§ **Exercise instructions**: Among the lines below, keep only those from the one containing "self.o_stored, self.wkv_stored, self.y_stored" through the one containing "[shared.shift_x[:, 3, 4", and reproduce them exactly.

§ **Source information**:
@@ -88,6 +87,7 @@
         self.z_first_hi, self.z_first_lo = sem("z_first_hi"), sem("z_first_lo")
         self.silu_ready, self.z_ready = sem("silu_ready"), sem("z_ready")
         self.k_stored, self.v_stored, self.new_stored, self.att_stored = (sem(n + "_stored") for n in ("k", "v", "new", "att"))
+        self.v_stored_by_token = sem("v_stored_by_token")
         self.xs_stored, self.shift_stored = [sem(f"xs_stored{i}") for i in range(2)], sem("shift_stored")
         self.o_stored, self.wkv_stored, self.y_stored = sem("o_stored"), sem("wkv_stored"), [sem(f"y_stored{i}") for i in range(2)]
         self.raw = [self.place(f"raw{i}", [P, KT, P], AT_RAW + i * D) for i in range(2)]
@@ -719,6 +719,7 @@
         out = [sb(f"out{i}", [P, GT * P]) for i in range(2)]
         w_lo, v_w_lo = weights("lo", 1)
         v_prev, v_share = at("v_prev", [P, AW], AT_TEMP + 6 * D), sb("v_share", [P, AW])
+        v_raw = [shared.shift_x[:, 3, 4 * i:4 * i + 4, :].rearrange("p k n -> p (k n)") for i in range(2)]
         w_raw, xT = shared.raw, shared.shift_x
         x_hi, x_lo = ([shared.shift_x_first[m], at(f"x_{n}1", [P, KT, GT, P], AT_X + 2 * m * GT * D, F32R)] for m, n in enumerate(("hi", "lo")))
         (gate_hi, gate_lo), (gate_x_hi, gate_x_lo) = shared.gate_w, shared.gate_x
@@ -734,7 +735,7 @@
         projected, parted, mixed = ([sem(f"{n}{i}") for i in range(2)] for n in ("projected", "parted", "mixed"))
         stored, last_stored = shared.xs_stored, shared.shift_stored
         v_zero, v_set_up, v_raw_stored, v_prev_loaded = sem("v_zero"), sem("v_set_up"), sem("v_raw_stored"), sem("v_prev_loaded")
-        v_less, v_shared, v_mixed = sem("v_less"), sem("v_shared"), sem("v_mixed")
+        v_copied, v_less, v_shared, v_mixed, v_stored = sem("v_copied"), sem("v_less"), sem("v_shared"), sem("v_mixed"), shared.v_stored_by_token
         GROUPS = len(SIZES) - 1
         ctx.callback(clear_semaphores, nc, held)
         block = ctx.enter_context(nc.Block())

§ **Result for this exercise**:
         self.o_stored, self.wkv_stored, self.y_stored = sem("o_stored"), sem("wkv_stored"), [sem(f"y_stored{i}") for i in range(2)]
         self.raw = [self.place(f"raw{i}", [P, KT, P], AT_RAW + i * D) for i in range(2)]
@@ -719,6 +719,7 @@
         out = [sb(f"out{i}", [P, GT * P]) for i in range(2)]
         w_lo, v_w_lo = weights("lo", 1)
         v_prev, v_share = at("v_prev", [P, AW], AT_TEMP + 6 * D), sb("v_share", [P, AW])
+        v_raw = [shared.shift_x[:, 3, 4 * i:4 * i + 4, :].rearrange("p k n -> p (k n)") for i in range(2)]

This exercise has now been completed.